EXERCISE DESCRIPTION - Look through the material below. Return exactly the lines from the one with "- Hunks 6 and" through the one with "5. Reuse of", both included.

AVAILABLE DATA -
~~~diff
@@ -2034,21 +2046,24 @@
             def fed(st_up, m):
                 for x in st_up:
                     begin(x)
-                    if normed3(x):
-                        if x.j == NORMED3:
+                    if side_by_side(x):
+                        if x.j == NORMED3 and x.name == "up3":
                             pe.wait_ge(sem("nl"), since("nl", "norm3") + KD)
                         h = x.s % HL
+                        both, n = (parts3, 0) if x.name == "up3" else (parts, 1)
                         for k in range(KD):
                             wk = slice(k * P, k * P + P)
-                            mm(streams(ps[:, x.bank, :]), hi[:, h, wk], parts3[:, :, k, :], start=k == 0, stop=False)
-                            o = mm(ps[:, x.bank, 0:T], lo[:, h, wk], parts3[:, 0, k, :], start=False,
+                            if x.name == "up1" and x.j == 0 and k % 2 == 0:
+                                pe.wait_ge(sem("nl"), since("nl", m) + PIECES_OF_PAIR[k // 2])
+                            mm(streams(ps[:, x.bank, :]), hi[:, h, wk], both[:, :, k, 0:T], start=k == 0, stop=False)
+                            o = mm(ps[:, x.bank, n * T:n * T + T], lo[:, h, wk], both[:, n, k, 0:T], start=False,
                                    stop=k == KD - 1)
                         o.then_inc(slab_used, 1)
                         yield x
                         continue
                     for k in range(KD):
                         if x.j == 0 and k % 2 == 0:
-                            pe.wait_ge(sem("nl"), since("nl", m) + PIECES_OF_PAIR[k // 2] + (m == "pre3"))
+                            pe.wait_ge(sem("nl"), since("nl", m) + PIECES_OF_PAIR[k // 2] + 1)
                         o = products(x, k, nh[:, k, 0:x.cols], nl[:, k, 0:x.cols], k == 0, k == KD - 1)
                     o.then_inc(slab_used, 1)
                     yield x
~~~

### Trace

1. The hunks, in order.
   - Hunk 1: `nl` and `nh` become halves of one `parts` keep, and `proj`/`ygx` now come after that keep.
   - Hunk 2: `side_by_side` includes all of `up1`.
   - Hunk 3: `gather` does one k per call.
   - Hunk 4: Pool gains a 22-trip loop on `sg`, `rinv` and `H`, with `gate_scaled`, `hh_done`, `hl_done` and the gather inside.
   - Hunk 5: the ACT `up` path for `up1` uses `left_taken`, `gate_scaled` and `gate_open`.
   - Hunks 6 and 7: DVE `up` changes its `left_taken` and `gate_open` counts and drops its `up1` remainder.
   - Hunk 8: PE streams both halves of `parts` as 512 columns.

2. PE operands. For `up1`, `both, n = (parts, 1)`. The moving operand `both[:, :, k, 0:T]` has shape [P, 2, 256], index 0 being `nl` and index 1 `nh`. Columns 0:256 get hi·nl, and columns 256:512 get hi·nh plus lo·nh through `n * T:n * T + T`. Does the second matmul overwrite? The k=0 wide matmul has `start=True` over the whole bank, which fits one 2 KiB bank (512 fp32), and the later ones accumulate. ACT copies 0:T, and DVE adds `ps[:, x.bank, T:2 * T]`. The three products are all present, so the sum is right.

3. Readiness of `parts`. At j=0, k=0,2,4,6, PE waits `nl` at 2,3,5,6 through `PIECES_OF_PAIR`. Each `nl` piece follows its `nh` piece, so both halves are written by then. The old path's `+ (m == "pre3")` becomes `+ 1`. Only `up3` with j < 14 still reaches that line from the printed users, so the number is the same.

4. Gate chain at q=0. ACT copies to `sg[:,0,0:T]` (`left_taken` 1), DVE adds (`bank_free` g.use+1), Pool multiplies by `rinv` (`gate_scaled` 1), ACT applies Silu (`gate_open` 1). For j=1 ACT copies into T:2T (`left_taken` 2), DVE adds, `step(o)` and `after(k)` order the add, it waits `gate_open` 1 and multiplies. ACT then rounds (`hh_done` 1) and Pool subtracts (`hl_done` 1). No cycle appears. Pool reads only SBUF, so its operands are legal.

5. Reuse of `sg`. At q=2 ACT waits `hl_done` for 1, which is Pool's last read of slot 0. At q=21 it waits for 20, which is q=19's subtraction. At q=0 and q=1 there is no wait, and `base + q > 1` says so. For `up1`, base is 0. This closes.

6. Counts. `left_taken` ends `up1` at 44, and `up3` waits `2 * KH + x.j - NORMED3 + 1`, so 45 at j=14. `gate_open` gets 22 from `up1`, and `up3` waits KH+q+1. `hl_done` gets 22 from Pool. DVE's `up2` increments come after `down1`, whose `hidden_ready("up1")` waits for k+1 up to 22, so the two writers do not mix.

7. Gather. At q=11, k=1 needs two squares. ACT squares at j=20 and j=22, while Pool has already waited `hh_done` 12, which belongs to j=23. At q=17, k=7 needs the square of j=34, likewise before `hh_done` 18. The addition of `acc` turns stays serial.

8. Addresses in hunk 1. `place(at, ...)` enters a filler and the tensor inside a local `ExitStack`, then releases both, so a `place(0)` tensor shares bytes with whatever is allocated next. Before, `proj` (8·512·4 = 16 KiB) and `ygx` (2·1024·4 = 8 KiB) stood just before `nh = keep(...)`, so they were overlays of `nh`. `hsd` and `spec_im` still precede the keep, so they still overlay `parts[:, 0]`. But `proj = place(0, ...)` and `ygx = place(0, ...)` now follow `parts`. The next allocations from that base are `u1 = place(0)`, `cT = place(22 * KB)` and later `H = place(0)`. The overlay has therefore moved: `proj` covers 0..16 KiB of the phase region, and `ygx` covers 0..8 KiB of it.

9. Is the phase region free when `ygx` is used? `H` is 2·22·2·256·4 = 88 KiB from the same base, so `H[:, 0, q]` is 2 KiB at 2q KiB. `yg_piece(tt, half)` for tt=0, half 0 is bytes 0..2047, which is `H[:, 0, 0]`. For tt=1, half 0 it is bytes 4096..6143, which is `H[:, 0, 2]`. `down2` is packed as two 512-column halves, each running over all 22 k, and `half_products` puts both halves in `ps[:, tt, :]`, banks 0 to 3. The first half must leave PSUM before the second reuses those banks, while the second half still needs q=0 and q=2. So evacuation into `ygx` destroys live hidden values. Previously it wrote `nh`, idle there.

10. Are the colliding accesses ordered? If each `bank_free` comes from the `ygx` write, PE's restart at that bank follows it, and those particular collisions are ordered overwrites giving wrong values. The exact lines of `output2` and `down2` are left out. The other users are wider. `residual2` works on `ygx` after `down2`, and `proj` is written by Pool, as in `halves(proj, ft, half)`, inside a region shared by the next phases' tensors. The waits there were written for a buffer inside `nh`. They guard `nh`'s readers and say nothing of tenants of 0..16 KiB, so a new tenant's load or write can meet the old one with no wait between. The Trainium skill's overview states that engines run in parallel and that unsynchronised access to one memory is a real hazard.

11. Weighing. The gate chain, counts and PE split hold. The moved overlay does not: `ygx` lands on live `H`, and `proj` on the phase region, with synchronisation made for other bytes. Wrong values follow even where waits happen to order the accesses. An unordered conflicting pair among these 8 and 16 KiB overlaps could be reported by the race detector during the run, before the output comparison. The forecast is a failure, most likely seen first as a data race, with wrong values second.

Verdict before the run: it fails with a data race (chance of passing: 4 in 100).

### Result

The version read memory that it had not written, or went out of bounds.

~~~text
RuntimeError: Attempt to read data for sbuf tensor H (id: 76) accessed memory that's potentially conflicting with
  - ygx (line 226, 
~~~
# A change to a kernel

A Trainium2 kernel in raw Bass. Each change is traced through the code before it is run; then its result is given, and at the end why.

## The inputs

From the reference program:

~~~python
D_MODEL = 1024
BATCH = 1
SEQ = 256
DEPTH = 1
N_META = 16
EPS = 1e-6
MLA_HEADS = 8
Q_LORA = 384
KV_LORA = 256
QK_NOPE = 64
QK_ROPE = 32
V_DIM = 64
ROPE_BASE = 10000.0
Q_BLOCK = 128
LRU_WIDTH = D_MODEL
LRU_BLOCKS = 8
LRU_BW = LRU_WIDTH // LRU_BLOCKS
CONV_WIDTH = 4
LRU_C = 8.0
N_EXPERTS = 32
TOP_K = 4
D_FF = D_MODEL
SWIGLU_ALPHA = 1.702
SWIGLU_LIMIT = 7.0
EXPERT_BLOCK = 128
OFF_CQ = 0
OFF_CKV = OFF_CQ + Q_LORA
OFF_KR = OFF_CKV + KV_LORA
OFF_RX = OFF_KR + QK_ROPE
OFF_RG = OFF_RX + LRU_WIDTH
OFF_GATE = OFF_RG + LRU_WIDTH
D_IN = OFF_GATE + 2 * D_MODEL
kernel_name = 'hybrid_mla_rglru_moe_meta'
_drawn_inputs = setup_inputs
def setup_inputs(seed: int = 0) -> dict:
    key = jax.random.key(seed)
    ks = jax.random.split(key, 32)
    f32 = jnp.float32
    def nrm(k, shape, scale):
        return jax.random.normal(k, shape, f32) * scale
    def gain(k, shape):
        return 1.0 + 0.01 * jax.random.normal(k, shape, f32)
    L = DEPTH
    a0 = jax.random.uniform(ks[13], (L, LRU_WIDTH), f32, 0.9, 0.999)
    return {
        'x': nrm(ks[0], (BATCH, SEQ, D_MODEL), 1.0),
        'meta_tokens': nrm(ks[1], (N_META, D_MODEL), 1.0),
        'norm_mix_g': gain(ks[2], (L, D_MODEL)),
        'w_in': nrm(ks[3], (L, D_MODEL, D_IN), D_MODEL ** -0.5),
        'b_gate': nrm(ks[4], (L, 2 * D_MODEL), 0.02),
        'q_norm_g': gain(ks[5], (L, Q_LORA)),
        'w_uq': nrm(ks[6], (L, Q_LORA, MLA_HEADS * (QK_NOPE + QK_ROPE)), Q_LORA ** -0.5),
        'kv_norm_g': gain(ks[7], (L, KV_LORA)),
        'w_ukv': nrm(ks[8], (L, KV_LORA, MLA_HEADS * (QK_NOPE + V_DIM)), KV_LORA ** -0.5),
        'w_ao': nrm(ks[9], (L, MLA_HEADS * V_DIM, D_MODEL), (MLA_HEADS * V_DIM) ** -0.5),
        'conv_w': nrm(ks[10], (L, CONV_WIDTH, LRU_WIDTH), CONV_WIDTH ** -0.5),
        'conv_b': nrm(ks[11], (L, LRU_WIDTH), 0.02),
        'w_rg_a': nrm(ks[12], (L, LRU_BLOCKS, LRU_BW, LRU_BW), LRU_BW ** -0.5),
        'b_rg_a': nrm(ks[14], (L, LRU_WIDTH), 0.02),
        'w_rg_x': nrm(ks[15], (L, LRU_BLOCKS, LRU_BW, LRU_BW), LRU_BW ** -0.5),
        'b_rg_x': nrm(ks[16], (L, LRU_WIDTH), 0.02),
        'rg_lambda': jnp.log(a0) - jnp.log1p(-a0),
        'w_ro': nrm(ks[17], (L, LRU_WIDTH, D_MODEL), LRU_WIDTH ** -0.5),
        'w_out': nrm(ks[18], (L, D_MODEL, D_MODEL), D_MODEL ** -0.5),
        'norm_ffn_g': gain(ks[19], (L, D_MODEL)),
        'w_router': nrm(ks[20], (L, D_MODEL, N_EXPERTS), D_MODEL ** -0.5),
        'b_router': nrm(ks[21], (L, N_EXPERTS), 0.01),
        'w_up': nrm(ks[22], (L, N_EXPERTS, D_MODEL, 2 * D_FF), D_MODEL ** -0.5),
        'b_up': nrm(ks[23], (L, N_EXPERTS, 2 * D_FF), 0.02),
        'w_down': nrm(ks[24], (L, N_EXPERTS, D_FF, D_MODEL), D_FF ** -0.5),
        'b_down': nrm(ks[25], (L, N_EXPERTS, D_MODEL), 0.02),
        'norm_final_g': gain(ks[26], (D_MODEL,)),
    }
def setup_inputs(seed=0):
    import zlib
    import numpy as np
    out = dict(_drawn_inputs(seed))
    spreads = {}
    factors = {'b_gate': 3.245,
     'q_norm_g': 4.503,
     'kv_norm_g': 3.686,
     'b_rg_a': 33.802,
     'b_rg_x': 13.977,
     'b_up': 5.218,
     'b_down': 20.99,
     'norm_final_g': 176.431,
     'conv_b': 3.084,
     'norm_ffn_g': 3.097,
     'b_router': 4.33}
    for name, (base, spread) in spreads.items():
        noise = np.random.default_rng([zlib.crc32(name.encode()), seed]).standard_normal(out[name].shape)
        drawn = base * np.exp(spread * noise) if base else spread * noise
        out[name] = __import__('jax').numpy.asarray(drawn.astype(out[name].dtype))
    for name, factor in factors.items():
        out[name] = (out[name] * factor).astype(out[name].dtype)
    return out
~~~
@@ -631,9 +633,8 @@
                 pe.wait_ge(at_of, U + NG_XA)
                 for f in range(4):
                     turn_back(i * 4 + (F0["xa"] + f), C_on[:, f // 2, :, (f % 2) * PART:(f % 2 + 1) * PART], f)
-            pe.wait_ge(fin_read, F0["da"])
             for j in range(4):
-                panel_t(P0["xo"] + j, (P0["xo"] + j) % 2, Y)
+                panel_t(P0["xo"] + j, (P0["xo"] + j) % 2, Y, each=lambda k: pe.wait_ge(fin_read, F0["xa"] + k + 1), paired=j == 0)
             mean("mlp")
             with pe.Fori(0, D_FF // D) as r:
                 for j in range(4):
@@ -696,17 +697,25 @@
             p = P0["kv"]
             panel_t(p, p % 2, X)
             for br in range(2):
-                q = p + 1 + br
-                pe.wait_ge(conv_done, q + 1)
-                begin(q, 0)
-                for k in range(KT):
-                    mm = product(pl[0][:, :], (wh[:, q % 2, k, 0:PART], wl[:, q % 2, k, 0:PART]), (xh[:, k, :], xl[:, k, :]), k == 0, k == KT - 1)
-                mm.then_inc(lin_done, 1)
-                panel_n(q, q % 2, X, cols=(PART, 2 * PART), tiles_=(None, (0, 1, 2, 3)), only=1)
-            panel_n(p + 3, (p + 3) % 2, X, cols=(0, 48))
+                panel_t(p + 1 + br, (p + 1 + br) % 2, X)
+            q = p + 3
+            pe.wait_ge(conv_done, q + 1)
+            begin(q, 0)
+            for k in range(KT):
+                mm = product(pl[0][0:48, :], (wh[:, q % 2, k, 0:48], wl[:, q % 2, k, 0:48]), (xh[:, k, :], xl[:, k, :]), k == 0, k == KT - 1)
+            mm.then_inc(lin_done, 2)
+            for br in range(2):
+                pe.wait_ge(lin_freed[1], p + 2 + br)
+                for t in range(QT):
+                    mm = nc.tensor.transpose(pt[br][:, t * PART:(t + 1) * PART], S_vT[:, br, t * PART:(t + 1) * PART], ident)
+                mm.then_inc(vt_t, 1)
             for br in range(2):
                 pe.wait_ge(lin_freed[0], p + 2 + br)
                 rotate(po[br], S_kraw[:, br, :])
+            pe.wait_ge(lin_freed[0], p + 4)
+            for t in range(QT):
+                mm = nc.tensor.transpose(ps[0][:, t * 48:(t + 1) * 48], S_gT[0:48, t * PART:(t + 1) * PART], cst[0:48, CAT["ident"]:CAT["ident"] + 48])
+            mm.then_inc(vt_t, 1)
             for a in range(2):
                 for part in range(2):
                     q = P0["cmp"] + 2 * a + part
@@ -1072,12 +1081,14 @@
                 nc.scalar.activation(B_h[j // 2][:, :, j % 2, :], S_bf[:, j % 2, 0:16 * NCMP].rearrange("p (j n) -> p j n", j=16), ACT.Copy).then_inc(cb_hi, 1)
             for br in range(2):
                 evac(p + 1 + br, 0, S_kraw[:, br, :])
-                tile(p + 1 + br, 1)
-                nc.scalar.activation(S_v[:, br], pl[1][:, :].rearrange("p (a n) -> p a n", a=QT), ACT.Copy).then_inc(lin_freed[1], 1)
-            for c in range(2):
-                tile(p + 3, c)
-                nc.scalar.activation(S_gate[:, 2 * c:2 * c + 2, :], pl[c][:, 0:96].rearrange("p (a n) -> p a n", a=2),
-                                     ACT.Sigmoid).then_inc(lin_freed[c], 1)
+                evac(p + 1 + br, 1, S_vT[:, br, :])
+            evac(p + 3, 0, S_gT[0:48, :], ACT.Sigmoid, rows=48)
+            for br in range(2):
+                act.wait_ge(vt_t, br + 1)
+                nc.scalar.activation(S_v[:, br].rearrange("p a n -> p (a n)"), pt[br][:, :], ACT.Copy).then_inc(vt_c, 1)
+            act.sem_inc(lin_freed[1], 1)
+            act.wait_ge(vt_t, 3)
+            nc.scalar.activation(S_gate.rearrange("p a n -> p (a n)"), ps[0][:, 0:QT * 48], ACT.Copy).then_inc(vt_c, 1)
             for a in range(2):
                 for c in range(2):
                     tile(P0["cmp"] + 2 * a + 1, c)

==

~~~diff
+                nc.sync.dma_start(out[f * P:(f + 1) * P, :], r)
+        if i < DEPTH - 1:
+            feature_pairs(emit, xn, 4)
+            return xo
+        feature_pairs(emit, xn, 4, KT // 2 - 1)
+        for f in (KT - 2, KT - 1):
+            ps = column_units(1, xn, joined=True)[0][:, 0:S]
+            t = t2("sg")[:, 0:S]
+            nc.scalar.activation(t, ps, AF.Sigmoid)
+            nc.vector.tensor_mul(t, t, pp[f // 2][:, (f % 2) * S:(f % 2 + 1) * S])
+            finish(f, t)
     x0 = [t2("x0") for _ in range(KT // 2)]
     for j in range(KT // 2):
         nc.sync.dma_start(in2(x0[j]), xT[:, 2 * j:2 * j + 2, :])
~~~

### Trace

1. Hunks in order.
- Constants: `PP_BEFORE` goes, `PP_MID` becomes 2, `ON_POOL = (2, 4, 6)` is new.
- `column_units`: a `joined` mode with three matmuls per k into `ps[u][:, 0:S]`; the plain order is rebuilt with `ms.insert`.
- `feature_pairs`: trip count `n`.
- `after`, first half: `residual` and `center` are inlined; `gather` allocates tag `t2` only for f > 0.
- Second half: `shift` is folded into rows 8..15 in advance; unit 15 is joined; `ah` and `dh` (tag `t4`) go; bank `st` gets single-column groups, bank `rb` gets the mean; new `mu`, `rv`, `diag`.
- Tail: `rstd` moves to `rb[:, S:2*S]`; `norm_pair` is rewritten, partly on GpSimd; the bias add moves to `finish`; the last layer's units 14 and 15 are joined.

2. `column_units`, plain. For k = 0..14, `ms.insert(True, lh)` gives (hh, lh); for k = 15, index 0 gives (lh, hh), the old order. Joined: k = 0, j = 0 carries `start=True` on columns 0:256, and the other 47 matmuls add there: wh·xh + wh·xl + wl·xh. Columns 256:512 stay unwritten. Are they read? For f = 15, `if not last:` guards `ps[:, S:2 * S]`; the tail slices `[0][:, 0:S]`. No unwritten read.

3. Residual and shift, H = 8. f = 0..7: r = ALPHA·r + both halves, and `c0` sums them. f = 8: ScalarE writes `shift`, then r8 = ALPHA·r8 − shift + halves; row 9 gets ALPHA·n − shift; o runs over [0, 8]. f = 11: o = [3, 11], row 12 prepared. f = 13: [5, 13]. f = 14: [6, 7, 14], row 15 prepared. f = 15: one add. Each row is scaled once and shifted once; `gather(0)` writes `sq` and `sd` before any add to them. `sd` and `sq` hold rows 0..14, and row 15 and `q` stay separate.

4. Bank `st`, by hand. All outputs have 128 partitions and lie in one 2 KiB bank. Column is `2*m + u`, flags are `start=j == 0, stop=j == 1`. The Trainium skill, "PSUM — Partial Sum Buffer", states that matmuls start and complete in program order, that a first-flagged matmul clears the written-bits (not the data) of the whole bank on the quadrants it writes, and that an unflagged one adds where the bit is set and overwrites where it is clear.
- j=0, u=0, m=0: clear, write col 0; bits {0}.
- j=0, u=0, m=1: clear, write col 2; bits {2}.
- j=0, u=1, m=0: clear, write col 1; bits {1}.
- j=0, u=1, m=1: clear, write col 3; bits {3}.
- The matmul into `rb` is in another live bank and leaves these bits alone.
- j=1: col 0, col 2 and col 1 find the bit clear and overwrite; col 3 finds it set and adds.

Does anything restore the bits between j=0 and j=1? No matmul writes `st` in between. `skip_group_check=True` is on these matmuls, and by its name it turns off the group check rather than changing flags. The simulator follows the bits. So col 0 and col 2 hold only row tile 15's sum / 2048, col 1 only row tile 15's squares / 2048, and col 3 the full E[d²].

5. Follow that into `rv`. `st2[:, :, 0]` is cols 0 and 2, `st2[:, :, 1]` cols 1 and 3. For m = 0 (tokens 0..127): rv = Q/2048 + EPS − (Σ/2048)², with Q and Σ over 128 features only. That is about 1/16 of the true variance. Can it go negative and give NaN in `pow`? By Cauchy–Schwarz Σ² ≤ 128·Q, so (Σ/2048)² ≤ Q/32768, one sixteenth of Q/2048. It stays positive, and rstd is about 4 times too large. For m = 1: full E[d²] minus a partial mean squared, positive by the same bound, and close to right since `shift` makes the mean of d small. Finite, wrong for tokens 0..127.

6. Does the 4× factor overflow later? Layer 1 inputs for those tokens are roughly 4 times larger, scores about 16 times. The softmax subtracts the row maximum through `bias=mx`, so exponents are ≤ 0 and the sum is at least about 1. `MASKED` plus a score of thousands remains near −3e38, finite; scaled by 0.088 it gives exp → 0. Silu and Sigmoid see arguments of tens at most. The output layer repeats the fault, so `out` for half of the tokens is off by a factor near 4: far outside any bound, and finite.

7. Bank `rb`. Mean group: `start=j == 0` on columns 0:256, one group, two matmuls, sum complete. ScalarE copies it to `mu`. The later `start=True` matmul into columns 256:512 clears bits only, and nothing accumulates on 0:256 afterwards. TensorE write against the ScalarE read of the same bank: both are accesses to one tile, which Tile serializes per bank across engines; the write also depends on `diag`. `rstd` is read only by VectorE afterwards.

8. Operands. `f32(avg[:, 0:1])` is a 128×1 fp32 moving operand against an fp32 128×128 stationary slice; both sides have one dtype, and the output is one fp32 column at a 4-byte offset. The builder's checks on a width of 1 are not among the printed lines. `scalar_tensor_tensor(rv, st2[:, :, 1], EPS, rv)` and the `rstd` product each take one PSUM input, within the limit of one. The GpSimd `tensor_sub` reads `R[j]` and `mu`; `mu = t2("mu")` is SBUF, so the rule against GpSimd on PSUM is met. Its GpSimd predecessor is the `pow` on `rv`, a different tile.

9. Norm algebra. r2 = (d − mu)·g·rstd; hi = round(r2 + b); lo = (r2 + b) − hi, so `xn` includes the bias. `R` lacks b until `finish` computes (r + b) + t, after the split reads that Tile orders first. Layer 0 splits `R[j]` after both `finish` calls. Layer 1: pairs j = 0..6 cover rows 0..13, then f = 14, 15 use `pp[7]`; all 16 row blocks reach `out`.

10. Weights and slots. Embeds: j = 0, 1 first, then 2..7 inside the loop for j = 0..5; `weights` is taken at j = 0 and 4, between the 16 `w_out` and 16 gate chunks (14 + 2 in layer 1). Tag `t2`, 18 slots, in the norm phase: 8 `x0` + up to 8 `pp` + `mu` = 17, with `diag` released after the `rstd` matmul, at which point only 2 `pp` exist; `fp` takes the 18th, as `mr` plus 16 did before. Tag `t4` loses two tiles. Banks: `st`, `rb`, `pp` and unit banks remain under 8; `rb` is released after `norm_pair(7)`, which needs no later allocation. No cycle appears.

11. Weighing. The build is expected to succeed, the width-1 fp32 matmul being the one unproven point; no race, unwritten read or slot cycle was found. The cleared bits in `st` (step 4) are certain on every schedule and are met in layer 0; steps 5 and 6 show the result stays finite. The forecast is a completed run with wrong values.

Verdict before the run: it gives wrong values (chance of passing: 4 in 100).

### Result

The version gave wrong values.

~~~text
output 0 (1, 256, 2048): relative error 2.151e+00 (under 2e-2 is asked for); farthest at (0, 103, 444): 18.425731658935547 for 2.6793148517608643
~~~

ANSWER BELOW -
   - Hunks 6 and 7: DVE `up` changes its `left_taken` and `gate_open` counts and drops its `up1` remainder.
   - Hunk 8: PE streams both halves of `parts` as 512 columns.

2. PE operands. For `up1`, `both, n = (parts, 1)`. The moving operand `both[:, :, k, 0:T]` has shape [P, 2, 256], index 0 being `nl` and index 1 `nh`. Columns 0:256 get hi·nl, and columns 256:512 get hi·nh plus lo·nh through `n * T:n * T + T`. Does the second matmul overwrite? The k=0 wide matmul has `start=True` over the whole bank, which fits one 2 KiB bank (512 fp32), and the later ones accumulate. ACT copies 0:T, and DVE adds `ps[:, x.bank, T:2 * T]`. The three products are all present, so the sum is right.

3. Readiness of `parts`. At j=0, k=0,2,4,6, PE waits `nl` at 2,3,5,6 through `PIECES_OF_PAIR`. Each `nl` piece follows its `nh` piece, so both halves are written by then. The old path's `+ (m == "pre3")` becomes `+ 1`. Only `up3` with j < 14 still reaches that line from the printed users, so the number is the same.

4. Gate chain at q=0. ACT copies to `sg[:,0,0:T]` (`left_taken` 1), DVE adds (`bank_free` g.use+1), Pool multiplies by `rinv` (`gate_scaled` 1), ACT applies Silu (`gate_open` 1). For j=1 ACT copies into T:2T (`left_taken` 2), DVE adds, `step(o)` and `after(k)` order the add, it waits `gate_open` 1 and multiplies. ACT then rounds (`hh_done` 1) and Pool subtracts (`hl_done` 1). No cycle appears. Pool reads only SBUF, so its operands are legal.

5. Reuse of `sg`. At q=2 ACT waits `hl_done` for 1, which is Pool's last read of slot 0. At q=21 it waits for 20, which is q=19's subtraction. At q=0 and q=1 there is no wait, and `base + q > 1` says so. For `up1`, base is 0. This closes.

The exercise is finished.